### What this task involves
Write out exactly the lines of the entries below, from the first through the line containing "I32 = mybir.dt.int32", and nothing beyond them.

### Items from a data source

•••

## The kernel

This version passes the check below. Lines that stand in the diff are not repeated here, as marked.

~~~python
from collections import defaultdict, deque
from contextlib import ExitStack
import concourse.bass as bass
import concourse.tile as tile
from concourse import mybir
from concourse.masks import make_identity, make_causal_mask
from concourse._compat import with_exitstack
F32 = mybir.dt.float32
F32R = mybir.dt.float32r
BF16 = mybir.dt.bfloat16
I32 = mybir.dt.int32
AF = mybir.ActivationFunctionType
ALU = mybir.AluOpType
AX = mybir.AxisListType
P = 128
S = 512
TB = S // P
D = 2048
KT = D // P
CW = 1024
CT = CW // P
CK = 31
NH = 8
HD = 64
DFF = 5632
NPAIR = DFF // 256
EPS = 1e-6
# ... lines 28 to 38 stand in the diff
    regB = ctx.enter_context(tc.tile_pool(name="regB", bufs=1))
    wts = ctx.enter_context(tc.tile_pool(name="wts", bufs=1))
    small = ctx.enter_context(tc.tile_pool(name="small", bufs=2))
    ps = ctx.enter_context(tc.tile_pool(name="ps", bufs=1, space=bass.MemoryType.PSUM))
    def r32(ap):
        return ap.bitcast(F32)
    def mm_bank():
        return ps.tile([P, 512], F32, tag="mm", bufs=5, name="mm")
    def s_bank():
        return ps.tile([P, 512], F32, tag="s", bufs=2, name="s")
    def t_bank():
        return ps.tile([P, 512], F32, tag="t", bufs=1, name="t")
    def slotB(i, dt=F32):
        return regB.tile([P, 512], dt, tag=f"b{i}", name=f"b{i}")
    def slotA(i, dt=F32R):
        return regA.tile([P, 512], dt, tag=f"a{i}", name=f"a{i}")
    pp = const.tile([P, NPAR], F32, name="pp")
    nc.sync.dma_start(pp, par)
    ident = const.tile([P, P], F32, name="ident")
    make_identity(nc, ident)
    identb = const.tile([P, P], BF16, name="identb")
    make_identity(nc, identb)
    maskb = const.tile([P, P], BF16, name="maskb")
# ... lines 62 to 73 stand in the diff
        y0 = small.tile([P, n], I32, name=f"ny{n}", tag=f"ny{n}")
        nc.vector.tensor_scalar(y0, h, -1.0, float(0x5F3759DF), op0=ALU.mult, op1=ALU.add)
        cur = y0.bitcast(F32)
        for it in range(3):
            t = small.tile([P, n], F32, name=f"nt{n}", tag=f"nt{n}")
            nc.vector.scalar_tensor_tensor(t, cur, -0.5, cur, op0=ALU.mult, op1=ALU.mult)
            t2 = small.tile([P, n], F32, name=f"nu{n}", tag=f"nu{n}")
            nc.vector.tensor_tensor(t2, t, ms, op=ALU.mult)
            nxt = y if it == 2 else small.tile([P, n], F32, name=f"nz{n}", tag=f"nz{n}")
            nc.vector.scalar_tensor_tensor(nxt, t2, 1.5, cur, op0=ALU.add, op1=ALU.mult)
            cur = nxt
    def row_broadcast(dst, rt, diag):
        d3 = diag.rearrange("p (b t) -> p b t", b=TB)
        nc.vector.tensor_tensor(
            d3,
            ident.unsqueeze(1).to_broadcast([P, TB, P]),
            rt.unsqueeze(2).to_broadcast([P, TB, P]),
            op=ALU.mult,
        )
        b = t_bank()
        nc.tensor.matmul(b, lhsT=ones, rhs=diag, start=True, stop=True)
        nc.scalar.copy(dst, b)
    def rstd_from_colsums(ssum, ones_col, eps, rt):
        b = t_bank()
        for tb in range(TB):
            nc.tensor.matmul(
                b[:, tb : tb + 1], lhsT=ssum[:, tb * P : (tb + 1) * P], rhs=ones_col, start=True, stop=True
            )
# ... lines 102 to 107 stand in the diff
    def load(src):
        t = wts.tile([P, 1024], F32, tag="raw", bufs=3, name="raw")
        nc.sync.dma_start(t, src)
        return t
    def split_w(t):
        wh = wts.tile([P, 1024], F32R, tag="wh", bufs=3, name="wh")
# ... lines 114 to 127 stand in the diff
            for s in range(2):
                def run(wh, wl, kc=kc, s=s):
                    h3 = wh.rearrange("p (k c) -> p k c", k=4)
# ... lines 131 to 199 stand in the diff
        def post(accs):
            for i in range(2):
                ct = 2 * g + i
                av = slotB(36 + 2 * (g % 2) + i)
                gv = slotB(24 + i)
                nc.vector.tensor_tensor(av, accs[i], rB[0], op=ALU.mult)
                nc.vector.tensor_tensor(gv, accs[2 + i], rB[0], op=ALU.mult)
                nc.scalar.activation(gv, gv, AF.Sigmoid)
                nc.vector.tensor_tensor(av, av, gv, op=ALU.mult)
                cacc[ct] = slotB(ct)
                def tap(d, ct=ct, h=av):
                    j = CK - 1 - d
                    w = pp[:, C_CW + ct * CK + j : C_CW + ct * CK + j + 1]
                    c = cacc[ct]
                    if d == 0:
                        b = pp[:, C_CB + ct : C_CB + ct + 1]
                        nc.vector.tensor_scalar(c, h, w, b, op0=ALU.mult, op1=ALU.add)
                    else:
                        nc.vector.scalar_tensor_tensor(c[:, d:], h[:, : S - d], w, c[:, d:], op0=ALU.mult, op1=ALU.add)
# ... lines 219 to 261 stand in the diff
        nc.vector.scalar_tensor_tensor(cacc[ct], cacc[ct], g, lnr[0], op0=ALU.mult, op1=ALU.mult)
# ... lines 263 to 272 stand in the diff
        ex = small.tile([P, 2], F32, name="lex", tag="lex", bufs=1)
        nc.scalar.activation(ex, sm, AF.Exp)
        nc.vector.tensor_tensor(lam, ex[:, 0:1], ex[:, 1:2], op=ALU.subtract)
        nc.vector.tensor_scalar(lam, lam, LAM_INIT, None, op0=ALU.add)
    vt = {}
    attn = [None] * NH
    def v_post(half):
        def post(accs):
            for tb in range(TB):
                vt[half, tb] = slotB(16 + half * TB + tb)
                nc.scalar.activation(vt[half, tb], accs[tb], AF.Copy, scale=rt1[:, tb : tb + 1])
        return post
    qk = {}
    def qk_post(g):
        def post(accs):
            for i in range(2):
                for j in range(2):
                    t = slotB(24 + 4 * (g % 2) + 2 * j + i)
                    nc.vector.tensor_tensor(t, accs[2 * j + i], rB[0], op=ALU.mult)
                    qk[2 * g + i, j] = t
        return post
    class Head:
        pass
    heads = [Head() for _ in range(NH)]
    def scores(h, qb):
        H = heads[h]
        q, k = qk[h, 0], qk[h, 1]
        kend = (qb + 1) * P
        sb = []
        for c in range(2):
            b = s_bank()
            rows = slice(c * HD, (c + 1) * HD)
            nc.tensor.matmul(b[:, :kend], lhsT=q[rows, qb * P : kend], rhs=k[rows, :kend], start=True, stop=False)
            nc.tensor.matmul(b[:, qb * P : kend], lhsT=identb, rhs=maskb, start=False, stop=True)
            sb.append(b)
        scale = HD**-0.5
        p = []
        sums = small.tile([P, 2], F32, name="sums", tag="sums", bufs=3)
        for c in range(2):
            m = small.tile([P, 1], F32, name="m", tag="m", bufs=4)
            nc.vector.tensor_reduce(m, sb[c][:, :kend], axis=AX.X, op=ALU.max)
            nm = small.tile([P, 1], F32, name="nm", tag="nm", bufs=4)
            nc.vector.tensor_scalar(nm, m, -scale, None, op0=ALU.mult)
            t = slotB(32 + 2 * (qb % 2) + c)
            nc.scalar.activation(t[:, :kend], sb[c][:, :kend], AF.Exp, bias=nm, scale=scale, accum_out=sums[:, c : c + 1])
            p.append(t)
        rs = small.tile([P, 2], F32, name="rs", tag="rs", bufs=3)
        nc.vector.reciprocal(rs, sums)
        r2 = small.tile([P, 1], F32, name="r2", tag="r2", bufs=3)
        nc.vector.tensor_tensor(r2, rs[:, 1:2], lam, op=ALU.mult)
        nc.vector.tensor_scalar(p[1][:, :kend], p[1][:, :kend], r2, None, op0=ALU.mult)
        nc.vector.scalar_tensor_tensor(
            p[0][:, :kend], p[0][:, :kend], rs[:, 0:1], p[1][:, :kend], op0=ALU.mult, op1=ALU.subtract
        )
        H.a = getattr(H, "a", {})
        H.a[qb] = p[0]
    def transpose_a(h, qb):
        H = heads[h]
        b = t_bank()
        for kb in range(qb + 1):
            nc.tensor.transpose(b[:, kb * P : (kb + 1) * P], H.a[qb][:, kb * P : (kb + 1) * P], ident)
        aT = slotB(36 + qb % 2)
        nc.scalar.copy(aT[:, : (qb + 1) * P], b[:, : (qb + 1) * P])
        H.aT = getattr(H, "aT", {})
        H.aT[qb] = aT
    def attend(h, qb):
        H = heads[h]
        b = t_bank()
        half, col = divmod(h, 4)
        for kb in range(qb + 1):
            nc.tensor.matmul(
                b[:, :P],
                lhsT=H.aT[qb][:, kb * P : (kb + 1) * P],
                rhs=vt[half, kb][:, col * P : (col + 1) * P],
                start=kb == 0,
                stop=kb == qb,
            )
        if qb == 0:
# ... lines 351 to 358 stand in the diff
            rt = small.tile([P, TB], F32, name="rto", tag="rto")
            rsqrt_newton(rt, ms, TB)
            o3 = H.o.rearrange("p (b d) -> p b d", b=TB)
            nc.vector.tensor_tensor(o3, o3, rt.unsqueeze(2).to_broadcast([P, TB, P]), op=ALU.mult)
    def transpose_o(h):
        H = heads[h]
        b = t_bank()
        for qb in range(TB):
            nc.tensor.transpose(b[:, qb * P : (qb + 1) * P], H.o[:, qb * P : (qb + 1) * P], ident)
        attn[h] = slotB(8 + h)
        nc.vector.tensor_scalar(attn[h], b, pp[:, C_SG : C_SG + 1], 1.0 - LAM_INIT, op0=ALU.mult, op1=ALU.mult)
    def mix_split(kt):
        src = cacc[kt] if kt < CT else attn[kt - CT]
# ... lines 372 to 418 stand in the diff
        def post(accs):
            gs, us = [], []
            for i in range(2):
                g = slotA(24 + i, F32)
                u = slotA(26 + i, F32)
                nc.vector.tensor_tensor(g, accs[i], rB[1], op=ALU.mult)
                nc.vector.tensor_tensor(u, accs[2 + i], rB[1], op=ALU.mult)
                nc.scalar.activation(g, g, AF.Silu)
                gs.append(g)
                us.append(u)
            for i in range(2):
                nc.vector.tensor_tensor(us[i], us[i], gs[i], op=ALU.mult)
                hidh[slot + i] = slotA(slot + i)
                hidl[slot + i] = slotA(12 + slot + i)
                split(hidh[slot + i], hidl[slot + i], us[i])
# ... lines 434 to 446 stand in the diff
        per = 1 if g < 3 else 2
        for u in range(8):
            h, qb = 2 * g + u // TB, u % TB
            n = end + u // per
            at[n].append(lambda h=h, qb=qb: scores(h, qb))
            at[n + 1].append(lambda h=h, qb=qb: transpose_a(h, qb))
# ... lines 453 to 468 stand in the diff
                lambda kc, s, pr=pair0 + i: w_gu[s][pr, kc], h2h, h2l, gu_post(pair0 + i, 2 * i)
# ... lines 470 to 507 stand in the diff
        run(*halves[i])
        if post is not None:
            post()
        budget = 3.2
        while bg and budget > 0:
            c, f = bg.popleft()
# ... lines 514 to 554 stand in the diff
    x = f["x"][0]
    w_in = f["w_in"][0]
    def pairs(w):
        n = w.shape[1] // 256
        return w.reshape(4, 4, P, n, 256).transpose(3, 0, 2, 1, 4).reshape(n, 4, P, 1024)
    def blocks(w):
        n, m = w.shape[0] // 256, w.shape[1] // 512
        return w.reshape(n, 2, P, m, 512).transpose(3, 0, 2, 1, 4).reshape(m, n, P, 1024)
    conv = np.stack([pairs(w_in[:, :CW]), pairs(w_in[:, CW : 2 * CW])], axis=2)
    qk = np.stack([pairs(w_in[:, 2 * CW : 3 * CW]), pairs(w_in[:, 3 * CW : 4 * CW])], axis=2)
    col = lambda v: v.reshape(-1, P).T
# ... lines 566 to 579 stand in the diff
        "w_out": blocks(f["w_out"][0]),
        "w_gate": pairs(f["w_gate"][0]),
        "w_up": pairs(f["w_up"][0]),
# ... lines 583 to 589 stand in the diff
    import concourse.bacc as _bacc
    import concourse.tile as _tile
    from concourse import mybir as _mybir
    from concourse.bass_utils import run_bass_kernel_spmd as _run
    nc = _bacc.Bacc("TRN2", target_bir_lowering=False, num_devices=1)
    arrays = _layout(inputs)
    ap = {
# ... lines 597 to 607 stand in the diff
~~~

•••

### Written answer
## The kernel

This version passes the check below. Lines that stand in the diff are not repeated here, as marked.

~~~python
from collections import defaultdict, deque
from contextlib import ExitStack
import concourse.bass as bass
import concourse.tile as tile
from concourse import mybir
from concourse.masks import make_identity, make_causal_mask
from concourse._compat import with_exitstack
F32 = mybir.dt.float32
F32R = mybir.dt.float32r
BF16 = mybir.dt.bfloat16
I32 = mybir.dt.int32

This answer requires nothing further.